**DATASET ENTRIES:**
============================================================

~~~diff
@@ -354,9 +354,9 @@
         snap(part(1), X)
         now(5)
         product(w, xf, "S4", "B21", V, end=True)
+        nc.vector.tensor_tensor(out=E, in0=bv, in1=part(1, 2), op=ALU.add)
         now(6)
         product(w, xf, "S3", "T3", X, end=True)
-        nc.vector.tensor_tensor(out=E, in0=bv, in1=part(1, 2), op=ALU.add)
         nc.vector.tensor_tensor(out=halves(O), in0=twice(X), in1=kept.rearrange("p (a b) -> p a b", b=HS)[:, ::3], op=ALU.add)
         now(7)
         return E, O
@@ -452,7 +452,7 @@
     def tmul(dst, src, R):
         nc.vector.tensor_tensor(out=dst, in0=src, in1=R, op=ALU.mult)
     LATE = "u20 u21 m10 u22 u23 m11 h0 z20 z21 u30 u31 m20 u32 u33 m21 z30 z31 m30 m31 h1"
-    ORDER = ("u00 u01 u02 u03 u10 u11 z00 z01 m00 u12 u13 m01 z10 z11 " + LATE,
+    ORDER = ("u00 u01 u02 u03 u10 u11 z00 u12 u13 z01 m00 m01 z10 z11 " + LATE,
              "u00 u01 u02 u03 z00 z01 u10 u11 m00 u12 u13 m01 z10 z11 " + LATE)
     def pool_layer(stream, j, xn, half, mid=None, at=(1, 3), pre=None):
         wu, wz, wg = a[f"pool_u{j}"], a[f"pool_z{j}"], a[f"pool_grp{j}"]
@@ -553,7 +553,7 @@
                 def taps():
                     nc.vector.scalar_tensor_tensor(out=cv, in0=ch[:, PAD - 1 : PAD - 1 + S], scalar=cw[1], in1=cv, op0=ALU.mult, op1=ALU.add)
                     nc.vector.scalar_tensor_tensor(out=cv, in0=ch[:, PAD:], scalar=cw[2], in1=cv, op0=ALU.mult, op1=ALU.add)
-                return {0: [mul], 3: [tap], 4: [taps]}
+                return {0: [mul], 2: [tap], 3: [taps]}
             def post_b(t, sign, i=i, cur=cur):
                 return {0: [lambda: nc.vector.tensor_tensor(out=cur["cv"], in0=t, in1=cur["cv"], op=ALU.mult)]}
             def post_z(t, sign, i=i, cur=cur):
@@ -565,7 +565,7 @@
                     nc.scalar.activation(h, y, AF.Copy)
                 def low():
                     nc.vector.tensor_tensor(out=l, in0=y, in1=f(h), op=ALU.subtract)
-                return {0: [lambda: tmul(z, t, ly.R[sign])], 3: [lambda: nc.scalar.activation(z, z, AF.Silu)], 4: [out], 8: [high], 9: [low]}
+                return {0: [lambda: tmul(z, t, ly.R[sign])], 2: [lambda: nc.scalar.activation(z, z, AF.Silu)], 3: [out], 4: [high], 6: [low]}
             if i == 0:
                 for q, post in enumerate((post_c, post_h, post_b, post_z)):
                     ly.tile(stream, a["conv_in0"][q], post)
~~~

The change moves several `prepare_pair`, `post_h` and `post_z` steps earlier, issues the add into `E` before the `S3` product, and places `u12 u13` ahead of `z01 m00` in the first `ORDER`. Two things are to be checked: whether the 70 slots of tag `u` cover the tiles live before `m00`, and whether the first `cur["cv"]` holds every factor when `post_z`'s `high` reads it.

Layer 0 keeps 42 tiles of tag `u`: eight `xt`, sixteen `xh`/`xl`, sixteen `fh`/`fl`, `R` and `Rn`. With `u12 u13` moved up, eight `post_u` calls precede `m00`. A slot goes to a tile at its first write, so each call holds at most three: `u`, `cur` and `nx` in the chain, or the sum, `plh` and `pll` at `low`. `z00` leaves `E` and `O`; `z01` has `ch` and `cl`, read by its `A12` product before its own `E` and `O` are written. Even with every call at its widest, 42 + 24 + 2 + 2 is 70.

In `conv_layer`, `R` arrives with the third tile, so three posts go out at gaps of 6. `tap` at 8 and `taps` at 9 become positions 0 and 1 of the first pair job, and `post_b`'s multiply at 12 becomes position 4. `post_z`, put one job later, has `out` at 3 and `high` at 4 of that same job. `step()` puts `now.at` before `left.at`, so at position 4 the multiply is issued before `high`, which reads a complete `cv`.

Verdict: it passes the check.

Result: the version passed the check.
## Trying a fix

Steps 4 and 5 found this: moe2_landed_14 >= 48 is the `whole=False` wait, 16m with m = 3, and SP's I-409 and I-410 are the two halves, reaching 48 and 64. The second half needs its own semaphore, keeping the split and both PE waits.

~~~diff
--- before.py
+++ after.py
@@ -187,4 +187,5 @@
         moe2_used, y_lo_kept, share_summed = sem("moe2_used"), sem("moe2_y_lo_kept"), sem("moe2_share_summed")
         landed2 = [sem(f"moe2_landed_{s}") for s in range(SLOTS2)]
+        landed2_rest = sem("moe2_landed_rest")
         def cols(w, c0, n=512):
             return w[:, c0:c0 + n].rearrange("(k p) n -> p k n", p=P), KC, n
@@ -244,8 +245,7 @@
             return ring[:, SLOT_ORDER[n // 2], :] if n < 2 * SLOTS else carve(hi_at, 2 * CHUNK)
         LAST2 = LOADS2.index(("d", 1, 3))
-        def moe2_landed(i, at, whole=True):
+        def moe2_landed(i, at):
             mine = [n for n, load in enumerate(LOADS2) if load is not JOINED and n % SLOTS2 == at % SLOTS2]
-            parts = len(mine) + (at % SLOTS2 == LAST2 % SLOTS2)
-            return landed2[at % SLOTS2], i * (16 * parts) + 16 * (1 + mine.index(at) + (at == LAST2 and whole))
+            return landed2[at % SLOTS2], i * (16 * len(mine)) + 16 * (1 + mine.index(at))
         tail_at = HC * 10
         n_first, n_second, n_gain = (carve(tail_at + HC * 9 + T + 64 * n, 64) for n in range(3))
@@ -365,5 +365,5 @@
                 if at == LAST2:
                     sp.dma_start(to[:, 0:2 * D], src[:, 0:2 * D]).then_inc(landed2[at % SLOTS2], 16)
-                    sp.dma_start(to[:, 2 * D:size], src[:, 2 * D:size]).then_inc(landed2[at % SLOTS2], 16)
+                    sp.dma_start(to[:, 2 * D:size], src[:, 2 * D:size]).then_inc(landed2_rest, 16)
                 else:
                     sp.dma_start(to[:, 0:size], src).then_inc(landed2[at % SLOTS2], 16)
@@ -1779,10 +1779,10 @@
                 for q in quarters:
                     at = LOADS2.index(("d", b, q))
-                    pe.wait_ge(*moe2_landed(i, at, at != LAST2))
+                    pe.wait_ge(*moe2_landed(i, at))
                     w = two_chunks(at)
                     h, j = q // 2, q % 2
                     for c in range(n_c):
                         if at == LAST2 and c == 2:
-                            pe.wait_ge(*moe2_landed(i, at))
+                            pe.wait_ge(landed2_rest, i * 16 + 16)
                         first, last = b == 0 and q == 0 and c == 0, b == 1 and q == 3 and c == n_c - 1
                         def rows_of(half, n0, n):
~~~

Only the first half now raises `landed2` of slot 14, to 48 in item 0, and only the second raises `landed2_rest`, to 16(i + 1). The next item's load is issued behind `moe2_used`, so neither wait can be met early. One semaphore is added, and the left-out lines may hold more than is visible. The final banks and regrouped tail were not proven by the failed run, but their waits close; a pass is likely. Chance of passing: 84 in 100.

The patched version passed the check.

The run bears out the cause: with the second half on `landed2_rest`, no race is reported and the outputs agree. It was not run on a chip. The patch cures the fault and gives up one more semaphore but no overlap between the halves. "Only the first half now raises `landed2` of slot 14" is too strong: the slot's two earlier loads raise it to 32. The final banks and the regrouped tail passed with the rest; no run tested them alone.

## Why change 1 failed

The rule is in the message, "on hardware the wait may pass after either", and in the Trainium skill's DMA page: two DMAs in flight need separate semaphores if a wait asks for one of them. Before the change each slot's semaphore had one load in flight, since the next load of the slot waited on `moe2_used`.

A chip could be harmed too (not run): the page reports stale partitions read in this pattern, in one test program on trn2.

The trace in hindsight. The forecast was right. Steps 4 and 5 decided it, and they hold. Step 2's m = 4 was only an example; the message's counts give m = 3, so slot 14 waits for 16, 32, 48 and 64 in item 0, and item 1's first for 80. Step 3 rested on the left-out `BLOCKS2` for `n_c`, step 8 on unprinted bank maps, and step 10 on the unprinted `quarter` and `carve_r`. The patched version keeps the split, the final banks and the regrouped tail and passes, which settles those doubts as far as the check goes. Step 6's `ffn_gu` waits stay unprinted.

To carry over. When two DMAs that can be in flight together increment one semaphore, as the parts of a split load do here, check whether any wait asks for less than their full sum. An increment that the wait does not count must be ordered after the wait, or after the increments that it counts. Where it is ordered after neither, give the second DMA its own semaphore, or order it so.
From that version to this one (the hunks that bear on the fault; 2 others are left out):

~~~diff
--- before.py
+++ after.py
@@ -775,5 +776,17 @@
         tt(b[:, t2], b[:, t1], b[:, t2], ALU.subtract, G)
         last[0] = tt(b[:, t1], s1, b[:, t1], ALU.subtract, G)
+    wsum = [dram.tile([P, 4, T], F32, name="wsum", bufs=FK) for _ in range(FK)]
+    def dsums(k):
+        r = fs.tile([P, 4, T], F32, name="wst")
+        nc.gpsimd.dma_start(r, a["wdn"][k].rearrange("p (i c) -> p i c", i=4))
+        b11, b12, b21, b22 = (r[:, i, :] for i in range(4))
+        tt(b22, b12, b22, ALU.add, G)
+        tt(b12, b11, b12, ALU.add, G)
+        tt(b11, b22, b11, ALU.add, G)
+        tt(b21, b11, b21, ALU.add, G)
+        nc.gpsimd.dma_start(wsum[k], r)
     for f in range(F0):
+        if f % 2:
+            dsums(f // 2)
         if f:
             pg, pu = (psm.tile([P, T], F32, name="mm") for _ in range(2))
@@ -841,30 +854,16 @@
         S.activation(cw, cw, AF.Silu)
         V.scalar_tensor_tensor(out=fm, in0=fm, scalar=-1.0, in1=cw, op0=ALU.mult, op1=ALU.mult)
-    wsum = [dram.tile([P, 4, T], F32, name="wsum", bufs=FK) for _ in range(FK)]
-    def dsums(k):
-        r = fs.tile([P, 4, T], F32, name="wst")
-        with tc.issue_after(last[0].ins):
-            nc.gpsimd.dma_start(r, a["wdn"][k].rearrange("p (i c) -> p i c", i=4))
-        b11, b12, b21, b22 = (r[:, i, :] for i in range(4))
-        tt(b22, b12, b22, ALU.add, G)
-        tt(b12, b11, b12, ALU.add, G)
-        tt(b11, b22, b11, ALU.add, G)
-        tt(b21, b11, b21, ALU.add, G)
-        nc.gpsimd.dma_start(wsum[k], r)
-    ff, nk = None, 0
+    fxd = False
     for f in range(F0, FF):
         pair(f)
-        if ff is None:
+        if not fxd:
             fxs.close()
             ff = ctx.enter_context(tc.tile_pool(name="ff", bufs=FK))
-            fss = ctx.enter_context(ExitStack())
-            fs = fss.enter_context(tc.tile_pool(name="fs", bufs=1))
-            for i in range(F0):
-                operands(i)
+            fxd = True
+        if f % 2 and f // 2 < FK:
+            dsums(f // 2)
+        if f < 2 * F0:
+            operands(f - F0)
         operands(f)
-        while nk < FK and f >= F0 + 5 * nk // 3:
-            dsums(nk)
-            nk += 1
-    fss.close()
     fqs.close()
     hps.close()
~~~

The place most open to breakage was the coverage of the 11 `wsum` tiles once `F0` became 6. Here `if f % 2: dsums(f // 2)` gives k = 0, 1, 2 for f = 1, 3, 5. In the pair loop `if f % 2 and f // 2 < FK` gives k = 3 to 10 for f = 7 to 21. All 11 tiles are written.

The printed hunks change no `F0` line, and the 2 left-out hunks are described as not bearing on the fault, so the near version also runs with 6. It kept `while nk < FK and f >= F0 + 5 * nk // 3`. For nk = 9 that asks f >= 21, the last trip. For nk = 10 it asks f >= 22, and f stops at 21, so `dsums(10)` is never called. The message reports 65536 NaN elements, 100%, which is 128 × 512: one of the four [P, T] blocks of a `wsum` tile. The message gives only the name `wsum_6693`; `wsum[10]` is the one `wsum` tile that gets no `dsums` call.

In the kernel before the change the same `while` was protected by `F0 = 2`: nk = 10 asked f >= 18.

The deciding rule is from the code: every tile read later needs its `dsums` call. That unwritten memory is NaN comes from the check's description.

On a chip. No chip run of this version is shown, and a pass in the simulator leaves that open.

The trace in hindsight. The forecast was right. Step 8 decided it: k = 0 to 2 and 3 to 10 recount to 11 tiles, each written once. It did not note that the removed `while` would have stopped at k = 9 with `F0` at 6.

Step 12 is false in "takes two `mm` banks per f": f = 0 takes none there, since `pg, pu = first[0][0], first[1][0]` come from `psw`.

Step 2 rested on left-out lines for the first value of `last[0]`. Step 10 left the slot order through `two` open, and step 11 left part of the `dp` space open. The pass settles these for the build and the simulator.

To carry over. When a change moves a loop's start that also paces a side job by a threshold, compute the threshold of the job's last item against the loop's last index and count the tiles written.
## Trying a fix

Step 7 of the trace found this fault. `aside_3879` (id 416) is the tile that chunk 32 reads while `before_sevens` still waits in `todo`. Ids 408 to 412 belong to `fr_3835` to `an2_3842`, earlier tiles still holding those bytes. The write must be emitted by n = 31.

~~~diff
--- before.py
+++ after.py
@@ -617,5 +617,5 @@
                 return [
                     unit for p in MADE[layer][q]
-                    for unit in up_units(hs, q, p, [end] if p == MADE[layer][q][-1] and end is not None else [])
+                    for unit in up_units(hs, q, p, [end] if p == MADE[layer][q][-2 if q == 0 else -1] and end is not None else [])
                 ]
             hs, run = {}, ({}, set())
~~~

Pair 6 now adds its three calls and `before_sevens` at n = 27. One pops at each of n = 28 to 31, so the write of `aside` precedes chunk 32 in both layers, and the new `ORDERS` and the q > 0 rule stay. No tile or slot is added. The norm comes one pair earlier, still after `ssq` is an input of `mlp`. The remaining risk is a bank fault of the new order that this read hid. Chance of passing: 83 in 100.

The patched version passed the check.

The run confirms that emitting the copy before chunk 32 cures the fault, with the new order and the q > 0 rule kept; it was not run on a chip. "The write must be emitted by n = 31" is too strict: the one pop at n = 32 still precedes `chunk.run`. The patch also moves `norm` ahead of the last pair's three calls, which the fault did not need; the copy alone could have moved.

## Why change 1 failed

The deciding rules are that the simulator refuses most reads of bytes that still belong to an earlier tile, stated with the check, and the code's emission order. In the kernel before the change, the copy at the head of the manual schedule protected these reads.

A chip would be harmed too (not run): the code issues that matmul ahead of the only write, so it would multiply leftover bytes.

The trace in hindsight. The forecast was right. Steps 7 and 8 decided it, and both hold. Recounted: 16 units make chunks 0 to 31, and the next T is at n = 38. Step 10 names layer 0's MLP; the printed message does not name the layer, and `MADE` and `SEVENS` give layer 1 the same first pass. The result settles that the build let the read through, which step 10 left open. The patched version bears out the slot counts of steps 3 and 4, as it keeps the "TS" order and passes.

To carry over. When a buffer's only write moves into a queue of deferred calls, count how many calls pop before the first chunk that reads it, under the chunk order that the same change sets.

============================================================

**WHAT IS REQUIRED:** Count the lines in the entries above where the string "dram" shows up, and give that number only.

**RESULT BELOW:** 2